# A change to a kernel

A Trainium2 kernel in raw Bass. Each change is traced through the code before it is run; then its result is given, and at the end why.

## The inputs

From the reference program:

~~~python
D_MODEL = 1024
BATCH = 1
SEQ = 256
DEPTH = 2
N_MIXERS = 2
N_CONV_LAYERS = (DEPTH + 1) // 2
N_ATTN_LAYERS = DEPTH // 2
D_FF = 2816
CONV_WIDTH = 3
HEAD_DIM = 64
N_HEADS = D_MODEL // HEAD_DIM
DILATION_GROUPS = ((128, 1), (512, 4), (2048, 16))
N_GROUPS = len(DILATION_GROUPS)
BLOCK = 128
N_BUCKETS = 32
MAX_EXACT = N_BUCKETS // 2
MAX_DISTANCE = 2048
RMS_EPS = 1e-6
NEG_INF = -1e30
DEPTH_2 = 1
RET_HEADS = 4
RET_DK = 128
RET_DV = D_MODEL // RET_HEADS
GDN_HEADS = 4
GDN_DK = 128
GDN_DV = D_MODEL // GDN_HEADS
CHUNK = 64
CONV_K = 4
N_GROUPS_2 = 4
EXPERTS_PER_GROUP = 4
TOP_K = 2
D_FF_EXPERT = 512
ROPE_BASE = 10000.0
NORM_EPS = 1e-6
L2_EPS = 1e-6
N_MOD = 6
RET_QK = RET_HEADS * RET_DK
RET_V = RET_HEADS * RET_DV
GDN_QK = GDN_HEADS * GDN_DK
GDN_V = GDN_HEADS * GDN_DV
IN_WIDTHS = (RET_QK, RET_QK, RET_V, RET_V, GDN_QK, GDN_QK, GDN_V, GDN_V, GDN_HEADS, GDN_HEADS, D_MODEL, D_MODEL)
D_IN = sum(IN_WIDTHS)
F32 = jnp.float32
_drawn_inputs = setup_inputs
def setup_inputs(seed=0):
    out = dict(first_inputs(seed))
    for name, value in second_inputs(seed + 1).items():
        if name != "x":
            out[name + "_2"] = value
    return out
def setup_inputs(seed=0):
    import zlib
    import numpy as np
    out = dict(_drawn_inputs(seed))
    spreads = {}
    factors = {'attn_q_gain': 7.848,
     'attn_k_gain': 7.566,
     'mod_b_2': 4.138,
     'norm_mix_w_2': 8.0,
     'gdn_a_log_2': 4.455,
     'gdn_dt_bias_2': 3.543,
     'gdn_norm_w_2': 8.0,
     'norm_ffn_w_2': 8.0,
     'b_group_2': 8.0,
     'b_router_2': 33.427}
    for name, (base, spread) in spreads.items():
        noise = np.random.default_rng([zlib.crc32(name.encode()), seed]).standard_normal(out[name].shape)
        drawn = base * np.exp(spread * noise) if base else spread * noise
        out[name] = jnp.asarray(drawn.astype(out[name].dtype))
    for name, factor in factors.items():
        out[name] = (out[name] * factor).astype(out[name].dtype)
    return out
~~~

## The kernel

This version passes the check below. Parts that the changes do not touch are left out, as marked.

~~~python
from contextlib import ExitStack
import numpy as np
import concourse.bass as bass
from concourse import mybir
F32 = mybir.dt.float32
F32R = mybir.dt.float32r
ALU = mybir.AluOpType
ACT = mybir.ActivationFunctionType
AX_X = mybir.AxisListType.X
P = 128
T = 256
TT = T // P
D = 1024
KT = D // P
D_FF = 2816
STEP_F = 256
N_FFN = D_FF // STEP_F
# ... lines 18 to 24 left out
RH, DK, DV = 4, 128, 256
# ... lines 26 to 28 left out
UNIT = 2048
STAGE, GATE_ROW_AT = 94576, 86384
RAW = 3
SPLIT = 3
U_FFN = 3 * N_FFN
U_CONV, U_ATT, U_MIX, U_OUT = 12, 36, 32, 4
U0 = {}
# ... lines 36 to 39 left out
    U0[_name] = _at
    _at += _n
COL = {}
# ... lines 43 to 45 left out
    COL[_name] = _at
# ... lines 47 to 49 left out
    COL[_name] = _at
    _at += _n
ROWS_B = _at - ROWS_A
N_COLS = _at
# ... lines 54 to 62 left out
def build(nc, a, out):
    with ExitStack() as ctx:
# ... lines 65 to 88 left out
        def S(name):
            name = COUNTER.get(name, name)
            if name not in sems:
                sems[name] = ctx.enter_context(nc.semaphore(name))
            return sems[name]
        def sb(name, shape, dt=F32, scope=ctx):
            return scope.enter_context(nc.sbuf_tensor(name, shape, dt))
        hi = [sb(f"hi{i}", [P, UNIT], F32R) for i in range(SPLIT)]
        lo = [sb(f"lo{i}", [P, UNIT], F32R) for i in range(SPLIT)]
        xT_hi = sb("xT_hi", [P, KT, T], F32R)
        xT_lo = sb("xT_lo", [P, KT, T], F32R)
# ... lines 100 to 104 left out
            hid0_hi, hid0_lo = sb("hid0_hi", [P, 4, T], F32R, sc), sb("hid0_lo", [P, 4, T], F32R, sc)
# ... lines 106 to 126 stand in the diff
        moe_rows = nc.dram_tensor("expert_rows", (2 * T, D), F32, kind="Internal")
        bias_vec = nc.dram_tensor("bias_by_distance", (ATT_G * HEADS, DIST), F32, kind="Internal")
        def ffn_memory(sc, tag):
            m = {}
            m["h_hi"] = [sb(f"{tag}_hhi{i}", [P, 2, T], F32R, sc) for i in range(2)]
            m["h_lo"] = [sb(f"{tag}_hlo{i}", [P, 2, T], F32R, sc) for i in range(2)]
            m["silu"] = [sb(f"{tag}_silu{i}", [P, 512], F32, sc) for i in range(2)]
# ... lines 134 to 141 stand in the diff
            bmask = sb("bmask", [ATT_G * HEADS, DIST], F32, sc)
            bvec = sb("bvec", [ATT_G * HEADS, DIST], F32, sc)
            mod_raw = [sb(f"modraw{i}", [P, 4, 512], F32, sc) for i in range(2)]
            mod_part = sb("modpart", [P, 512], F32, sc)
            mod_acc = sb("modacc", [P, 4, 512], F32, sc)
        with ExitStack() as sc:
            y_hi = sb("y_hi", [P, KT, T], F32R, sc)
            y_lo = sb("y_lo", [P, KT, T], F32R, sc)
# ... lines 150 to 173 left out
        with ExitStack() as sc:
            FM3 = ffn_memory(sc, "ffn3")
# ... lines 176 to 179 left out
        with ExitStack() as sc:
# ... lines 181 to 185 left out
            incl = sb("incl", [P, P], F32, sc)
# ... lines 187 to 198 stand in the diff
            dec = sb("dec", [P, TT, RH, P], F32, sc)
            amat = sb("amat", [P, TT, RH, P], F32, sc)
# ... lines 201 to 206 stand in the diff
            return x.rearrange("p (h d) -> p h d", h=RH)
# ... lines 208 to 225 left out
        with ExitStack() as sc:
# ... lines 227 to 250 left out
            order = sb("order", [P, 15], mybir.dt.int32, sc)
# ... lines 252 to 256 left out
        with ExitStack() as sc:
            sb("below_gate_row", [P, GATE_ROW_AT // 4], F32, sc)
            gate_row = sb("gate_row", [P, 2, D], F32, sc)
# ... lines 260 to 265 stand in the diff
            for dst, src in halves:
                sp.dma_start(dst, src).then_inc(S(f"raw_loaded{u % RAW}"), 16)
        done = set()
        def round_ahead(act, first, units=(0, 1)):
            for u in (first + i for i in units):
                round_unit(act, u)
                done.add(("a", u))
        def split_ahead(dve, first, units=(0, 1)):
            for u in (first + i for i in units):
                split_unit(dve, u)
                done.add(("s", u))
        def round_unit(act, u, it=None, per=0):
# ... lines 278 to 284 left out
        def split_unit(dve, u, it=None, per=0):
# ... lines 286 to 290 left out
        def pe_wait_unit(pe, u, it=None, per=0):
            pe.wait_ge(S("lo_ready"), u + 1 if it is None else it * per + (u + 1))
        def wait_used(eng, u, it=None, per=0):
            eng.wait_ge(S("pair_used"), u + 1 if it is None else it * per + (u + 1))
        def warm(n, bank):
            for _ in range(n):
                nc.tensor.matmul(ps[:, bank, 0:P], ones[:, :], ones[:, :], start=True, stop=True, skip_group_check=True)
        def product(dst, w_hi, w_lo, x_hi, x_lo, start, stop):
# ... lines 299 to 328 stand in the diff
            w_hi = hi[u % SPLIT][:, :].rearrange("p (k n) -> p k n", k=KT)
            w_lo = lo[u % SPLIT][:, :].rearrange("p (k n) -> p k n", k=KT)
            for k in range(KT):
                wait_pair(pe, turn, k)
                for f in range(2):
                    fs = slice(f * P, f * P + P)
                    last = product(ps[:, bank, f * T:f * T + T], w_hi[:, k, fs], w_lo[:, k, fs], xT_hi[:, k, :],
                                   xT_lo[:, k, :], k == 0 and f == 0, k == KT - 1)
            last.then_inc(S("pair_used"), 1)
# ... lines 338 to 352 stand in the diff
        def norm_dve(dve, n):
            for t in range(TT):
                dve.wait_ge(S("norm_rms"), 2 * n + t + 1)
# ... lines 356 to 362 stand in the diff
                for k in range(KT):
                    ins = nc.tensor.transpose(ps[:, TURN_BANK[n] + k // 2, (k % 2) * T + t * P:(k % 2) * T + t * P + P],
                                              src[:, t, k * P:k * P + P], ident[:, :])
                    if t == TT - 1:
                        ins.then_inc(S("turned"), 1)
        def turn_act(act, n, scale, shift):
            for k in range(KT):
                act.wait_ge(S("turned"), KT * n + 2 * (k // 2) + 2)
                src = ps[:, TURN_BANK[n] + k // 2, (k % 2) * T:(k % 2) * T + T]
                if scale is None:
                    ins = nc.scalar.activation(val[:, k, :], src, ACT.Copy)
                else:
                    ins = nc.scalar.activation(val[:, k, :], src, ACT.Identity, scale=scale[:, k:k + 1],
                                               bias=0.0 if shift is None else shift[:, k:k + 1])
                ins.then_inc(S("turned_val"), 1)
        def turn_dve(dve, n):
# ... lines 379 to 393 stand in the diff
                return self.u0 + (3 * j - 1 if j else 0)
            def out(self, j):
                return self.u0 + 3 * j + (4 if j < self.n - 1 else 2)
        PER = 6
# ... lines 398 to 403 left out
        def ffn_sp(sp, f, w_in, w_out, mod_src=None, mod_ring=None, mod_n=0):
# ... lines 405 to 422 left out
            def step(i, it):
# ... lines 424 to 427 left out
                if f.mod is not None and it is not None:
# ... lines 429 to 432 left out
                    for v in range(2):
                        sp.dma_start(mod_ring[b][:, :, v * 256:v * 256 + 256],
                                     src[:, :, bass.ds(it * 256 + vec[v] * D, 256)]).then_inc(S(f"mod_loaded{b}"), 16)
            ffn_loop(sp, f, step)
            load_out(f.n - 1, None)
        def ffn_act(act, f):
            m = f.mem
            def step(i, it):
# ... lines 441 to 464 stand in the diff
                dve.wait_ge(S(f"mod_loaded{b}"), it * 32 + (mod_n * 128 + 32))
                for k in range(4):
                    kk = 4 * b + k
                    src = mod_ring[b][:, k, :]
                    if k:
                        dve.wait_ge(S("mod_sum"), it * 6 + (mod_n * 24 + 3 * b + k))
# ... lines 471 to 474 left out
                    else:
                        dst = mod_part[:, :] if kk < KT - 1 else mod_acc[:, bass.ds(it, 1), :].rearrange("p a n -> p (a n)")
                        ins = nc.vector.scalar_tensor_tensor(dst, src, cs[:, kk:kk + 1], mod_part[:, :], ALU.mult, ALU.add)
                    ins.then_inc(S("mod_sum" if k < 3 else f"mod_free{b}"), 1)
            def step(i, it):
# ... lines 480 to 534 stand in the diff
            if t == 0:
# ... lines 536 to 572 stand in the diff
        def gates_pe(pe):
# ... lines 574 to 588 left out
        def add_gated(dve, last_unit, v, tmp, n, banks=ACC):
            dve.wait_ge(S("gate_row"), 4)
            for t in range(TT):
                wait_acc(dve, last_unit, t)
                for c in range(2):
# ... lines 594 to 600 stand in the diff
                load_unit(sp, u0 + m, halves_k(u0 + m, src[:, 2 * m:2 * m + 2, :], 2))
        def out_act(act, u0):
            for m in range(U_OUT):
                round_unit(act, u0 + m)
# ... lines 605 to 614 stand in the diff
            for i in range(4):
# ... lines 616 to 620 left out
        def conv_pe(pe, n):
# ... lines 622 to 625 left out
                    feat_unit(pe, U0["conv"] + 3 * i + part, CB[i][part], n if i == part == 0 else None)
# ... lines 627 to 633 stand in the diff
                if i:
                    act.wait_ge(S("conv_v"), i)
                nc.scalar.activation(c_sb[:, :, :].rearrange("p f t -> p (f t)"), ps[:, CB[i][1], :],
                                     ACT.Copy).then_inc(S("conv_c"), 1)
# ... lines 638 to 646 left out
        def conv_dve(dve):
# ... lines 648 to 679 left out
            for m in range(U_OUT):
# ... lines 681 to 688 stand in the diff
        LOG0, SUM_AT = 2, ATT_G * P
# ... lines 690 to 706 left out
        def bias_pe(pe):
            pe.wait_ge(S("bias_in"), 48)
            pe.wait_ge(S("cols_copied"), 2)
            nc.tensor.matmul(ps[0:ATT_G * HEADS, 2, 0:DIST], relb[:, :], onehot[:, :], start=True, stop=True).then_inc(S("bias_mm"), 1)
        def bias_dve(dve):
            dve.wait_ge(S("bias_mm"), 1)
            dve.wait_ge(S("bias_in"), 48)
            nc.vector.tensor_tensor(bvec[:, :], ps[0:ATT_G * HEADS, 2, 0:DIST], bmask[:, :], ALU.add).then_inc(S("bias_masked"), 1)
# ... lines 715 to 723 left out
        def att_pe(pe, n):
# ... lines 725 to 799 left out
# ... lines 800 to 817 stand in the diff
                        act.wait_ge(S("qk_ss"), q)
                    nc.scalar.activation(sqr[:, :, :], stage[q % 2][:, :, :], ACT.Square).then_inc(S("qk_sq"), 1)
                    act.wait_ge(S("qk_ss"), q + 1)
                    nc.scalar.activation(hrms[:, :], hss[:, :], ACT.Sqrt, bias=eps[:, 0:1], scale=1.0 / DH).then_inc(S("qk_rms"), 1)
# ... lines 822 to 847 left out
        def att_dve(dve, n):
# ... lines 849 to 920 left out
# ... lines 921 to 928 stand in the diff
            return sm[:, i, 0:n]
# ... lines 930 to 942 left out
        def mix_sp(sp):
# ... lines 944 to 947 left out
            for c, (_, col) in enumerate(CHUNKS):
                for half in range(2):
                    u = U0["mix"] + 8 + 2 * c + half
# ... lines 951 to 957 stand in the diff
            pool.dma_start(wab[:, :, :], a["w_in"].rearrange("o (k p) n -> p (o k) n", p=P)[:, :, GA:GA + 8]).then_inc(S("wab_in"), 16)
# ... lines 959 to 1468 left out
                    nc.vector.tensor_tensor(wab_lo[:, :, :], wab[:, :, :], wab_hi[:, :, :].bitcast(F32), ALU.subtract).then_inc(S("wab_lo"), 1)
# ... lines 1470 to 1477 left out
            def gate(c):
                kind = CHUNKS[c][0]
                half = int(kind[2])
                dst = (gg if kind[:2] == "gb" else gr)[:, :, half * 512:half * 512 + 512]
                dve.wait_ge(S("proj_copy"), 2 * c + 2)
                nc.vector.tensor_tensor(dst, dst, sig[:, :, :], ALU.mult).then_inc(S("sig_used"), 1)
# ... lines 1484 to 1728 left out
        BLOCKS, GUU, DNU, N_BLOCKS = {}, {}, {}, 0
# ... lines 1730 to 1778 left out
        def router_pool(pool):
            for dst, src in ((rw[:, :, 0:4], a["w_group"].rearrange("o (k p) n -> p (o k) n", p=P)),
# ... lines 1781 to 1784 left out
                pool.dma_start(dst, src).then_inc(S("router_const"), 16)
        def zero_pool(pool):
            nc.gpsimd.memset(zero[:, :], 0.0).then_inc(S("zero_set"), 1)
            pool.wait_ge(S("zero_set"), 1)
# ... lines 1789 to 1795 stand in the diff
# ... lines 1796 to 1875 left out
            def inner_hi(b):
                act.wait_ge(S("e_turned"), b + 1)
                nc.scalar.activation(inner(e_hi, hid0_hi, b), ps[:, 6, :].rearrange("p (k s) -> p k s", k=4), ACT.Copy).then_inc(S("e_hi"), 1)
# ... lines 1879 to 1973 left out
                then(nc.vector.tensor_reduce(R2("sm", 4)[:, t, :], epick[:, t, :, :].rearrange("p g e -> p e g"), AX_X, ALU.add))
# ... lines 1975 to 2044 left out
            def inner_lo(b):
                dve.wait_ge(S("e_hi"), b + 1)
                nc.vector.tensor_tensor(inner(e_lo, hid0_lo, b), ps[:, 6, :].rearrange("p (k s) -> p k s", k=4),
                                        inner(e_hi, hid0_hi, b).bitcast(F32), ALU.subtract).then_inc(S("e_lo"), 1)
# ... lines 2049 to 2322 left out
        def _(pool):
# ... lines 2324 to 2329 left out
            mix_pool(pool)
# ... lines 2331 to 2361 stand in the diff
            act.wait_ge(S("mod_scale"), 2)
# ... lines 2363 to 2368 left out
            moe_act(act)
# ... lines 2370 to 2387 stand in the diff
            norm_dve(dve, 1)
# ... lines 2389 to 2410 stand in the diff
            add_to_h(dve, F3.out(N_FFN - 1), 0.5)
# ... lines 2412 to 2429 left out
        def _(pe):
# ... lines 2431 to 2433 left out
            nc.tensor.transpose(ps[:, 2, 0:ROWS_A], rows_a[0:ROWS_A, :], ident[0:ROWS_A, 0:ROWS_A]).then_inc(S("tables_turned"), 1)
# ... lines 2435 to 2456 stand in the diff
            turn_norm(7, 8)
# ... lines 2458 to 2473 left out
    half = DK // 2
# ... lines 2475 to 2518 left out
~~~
____________________
Answer with the number alone after tallying the lines of the entries above that contain the word "transpose".

2